→ What is needed
The stretch from the line with "to [128, 64]" through the line with "legal and initialized." in the records below: write it out exactly, and nothing else.
-- Extracted information follows --
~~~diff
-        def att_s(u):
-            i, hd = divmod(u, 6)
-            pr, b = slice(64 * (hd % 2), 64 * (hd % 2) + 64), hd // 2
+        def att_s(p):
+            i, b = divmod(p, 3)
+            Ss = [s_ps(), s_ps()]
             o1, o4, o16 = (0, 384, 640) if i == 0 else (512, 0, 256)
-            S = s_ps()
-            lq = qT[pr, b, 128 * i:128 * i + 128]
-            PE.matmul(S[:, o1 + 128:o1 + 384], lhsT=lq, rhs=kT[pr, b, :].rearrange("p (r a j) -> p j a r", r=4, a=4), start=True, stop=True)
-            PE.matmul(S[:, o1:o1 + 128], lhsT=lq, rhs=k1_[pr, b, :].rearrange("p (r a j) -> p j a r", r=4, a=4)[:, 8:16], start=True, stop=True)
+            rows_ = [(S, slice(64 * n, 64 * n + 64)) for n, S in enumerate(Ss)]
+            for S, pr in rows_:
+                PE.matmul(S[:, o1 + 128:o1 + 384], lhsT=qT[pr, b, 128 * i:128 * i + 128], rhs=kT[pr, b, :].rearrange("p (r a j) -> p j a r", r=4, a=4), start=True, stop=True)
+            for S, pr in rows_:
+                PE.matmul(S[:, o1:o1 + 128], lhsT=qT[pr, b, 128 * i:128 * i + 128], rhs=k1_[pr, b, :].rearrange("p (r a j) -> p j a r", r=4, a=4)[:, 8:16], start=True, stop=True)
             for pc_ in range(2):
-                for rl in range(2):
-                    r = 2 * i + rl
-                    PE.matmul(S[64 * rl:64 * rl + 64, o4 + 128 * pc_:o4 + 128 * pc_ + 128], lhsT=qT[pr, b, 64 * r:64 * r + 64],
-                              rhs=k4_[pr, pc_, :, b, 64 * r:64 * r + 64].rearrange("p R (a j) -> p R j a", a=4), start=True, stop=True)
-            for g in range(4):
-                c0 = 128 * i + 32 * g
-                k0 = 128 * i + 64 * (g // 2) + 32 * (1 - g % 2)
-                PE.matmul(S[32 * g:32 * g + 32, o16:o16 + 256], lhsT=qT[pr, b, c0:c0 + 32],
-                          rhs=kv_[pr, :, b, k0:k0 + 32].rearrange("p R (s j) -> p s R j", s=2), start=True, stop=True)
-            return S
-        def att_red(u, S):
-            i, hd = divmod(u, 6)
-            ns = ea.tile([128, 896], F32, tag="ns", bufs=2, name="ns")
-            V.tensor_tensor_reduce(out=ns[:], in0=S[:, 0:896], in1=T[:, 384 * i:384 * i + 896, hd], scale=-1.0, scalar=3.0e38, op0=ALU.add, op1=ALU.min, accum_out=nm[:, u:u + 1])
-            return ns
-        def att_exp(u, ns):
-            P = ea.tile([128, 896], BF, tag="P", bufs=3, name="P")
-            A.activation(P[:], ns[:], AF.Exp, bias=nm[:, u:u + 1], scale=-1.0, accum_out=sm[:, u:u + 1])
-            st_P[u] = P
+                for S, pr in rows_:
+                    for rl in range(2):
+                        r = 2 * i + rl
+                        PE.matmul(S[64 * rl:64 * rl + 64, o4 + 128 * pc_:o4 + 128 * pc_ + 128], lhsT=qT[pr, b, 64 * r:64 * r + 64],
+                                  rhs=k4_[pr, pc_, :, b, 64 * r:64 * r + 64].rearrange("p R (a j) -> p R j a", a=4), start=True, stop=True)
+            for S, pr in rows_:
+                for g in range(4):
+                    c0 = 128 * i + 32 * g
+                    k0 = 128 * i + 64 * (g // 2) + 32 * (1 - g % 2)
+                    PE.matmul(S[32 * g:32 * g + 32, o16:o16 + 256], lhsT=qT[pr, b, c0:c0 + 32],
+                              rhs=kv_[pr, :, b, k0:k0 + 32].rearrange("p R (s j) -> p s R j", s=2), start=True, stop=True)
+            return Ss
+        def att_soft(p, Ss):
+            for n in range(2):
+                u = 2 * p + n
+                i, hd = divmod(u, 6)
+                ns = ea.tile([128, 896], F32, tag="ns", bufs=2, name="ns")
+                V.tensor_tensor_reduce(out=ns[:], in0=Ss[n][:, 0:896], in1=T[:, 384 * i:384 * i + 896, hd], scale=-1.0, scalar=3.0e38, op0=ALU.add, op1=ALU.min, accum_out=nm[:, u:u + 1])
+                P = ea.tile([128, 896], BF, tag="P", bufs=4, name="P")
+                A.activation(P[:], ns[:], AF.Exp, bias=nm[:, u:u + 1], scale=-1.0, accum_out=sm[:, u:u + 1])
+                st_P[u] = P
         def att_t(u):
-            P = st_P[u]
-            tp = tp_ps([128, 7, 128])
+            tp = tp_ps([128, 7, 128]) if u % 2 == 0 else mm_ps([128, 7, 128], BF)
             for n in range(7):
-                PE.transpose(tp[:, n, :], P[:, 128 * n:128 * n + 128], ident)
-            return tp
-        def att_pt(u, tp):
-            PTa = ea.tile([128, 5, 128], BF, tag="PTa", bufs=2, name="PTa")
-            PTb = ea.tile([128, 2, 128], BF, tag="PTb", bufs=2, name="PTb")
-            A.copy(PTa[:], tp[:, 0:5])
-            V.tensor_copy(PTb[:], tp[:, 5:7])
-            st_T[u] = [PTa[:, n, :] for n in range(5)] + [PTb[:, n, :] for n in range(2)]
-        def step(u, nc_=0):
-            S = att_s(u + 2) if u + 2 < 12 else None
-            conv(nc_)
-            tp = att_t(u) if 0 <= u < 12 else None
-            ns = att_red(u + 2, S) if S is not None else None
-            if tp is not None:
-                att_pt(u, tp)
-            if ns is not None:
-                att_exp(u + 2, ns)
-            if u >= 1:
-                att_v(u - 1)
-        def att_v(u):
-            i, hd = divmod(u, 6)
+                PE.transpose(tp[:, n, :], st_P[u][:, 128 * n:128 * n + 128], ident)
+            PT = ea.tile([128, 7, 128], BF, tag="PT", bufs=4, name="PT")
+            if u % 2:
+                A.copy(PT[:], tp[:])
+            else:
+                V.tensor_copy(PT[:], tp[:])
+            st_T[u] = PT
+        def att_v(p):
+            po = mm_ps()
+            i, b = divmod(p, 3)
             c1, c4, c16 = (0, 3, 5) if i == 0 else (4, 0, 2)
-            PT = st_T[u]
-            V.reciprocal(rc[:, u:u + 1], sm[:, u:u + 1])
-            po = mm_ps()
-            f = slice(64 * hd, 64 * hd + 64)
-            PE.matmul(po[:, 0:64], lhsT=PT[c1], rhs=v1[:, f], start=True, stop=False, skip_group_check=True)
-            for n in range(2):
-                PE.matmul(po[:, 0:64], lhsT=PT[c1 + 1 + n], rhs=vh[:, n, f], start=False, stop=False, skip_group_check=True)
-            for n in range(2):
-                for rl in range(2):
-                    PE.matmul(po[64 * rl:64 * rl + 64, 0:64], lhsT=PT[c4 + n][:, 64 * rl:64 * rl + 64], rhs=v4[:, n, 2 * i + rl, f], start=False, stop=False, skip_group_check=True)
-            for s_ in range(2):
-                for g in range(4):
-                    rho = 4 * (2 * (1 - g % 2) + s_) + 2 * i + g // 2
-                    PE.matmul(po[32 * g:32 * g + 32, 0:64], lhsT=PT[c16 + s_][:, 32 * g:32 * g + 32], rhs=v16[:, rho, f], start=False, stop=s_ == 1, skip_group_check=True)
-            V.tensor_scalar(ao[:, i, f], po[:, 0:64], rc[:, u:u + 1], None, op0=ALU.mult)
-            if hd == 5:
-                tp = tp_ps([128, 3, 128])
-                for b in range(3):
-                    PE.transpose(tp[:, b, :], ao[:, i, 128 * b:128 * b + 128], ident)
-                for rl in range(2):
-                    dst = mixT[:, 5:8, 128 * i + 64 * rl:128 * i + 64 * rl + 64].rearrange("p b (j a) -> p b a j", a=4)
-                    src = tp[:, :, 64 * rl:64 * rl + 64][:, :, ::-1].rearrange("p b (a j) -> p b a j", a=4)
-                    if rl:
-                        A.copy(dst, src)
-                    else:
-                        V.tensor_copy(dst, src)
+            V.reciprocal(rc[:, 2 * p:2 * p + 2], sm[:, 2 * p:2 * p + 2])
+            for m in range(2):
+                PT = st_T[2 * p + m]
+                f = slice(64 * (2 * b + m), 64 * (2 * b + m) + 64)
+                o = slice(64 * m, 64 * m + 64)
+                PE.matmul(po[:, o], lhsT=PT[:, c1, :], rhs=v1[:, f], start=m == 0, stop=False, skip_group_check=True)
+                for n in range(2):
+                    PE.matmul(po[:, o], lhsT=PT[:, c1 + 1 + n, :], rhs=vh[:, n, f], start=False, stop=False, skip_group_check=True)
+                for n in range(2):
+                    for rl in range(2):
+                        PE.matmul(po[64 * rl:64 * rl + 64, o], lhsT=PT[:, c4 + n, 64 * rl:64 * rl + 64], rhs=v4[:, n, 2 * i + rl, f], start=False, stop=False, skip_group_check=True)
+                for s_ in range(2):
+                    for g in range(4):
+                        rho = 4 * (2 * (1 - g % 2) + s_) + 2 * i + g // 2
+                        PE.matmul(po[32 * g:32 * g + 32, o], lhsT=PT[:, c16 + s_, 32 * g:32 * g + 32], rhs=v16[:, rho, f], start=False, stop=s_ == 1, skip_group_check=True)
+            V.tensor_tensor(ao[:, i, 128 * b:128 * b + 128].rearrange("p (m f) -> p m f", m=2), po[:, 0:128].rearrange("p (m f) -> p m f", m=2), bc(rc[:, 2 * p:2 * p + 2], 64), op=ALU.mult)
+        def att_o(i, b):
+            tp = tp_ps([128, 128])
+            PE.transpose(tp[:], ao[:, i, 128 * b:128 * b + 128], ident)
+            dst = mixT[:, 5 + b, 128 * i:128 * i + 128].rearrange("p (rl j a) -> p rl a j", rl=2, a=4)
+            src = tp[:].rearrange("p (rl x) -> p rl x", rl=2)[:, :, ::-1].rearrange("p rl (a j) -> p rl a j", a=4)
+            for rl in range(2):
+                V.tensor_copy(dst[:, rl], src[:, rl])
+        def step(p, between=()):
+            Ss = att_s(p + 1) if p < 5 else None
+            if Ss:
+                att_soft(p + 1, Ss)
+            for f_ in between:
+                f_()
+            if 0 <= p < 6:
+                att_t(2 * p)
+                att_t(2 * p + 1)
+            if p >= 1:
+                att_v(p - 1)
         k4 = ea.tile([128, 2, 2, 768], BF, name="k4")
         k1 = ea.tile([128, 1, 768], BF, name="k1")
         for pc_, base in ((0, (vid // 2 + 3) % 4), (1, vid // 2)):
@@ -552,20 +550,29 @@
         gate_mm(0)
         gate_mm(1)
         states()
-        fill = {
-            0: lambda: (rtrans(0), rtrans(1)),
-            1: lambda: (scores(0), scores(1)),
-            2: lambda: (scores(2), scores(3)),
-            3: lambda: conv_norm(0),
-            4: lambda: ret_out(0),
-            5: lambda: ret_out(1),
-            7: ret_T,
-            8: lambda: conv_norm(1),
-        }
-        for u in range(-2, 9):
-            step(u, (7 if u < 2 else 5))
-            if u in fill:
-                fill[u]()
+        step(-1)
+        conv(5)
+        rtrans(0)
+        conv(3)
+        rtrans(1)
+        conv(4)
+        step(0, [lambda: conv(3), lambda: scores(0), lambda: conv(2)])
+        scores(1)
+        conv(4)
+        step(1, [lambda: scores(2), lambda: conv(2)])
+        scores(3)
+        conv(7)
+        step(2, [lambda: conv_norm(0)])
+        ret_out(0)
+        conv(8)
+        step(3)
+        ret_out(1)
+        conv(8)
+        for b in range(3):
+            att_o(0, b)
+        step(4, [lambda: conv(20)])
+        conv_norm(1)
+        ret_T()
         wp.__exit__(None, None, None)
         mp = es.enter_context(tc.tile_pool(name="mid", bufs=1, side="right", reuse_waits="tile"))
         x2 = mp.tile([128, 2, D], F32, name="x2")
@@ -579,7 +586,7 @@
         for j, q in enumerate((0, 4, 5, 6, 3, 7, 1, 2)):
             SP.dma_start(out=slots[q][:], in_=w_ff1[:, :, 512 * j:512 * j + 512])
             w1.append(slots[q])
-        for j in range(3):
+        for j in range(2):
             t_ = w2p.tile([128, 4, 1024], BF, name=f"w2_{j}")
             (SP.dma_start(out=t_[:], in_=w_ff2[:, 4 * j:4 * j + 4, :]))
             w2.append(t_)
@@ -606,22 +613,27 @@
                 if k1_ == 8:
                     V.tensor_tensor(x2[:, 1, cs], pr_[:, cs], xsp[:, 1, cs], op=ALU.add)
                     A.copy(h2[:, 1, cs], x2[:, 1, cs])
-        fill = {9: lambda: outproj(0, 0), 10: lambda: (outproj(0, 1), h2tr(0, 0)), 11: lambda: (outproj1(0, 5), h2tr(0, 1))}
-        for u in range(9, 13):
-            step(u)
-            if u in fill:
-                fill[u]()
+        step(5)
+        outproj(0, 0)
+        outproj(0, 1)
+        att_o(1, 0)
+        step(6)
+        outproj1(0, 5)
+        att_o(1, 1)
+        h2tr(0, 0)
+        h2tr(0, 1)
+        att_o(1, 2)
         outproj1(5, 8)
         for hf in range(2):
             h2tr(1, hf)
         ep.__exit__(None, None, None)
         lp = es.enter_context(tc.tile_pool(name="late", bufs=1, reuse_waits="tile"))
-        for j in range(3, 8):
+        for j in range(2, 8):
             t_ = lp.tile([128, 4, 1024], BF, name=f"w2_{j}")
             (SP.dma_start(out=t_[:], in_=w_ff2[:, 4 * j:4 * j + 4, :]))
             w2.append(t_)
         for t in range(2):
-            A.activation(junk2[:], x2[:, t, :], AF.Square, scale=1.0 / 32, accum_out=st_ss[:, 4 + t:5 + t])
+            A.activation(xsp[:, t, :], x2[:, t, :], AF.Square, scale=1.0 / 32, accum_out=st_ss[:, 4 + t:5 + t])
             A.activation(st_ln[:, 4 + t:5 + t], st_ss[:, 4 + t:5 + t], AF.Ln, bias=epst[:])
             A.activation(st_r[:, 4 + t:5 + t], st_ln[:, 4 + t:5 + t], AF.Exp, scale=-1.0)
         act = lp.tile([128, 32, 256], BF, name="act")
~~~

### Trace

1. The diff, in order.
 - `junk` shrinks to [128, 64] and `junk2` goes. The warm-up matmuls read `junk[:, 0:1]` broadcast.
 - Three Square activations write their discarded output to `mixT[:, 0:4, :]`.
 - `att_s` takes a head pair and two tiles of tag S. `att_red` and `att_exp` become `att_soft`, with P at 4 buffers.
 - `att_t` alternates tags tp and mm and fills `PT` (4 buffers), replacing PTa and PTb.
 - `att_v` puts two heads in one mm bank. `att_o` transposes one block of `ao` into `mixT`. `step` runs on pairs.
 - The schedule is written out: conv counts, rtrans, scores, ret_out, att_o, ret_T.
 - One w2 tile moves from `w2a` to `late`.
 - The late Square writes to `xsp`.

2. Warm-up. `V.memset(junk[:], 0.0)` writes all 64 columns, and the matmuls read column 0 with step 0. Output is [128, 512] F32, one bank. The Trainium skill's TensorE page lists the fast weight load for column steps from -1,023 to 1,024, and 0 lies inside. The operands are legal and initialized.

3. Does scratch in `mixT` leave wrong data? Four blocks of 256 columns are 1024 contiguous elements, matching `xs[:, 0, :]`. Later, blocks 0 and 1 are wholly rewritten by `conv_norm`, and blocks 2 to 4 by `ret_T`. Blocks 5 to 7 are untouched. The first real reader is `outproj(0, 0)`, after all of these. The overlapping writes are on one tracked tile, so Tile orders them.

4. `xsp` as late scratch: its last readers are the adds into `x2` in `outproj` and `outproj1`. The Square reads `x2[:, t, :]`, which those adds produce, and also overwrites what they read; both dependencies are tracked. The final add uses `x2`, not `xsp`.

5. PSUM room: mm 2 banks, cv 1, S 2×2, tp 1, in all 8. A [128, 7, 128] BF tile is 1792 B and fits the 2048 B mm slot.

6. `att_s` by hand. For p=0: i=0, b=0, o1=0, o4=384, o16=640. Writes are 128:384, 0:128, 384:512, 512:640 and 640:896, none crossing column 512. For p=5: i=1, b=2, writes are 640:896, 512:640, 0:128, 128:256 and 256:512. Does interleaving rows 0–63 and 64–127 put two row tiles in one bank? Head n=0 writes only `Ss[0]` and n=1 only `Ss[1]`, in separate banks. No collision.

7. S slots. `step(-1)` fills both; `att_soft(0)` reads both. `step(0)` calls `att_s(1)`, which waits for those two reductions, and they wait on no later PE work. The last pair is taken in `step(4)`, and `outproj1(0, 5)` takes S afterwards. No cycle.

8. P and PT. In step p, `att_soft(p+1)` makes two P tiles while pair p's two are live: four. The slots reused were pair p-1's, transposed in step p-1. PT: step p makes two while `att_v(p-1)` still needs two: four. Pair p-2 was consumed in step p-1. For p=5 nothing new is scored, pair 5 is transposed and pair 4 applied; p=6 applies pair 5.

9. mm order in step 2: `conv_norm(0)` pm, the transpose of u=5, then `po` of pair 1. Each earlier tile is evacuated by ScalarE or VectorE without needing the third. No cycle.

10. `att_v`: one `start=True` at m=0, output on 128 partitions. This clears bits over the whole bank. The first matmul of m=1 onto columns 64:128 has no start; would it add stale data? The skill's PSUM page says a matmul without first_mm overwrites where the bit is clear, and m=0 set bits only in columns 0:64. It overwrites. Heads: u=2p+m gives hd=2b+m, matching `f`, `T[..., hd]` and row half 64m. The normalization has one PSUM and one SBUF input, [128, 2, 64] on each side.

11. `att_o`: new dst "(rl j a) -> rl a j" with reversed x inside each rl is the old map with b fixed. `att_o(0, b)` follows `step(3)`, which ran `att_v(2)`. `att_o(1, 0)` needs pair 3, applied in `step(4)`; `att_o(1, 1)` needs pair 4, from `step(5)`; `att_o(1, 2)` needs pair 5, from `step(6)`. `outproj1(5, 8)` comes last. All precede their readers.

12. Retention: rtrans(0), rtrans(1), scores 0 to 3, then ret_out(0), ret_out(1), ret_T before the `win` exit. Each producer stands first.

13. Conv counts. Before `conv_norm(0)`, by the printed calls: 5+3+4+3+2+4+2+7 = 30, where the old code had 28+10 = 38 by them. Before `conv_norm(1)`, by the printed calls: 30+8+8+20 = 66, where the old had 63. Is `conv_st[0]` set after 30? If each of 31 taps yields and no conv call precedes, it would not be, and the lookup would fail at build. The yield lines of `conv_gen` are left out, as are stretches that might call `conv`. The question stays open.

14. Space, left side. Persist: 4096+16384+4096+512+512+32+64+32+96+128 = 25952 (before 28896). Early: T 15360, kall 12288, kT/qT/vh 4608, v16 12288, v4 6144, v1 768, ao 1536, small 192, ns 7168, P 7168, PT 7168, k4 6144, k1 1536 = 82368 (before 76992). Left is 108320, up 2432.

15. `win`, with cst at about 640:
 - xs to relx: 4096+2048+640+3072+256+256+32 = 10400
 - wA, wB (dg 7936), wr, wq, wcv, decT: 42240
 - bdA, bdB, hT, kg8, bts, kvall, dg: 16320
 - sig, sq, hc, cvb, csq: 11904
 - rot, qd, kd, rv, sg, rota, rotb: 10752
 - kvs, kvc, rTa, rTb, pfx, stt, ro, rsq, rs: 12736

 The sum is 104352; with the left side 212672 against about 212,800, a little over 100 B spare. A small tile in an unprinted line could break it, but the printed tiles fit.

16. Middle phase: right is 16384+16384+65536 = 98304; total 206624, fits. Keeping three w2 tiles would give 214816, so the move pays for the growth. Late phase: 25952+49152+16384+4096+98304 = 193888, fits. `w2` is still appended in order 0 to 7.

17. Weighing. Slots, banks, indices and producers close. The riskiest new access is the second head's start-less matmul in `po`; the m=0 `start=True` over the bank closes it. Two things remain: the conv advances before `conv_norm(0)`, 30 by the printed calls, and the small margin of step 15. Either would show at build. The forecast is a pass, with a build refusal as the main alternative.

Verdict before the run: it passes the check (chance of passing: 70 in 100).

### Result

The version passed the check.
-- Extracted information concluded --
→ Reply
 - `junk` shrinks to [128, 64] and `junk2` goes. The warm-up matmuls read `junk[:, 0:1]` broadcast.
 - Three Square activations write their discarded output to `mixT[:, 0:4, :]`.
 - `att_s` takes a head pair and two tiles of tag S. `att_red` and `att_exp` become `att_soft`, with P at 4 buffers.
 - `att_t` alternates tags tp and mm and fills `PT` (4 buffers), replacing PTa and PTb.
 - `att_v` puts two heads in one mm bank. `att_o` transposes one block of `ao` into `mixT`. `step` runs on pairs.
 - The schedule is written out: conv counts, rtrans, scores, ret_out, att_o, ret_T.
 - One w2 tile moves from `w2a` to `late`.
 - The late Square writes to `xsp`.

2. Warm-up. `V.memset(junk[:], 0.0)` writes all 64 columns, and the matmuls read column 0 with step 0. Output is [128, 512] F32, one bank. The Trainium skill's TensorE page lists the fast weight load for column steps from -1,023 to 1,024, and 0 lies inside. The operands are legal and initialized.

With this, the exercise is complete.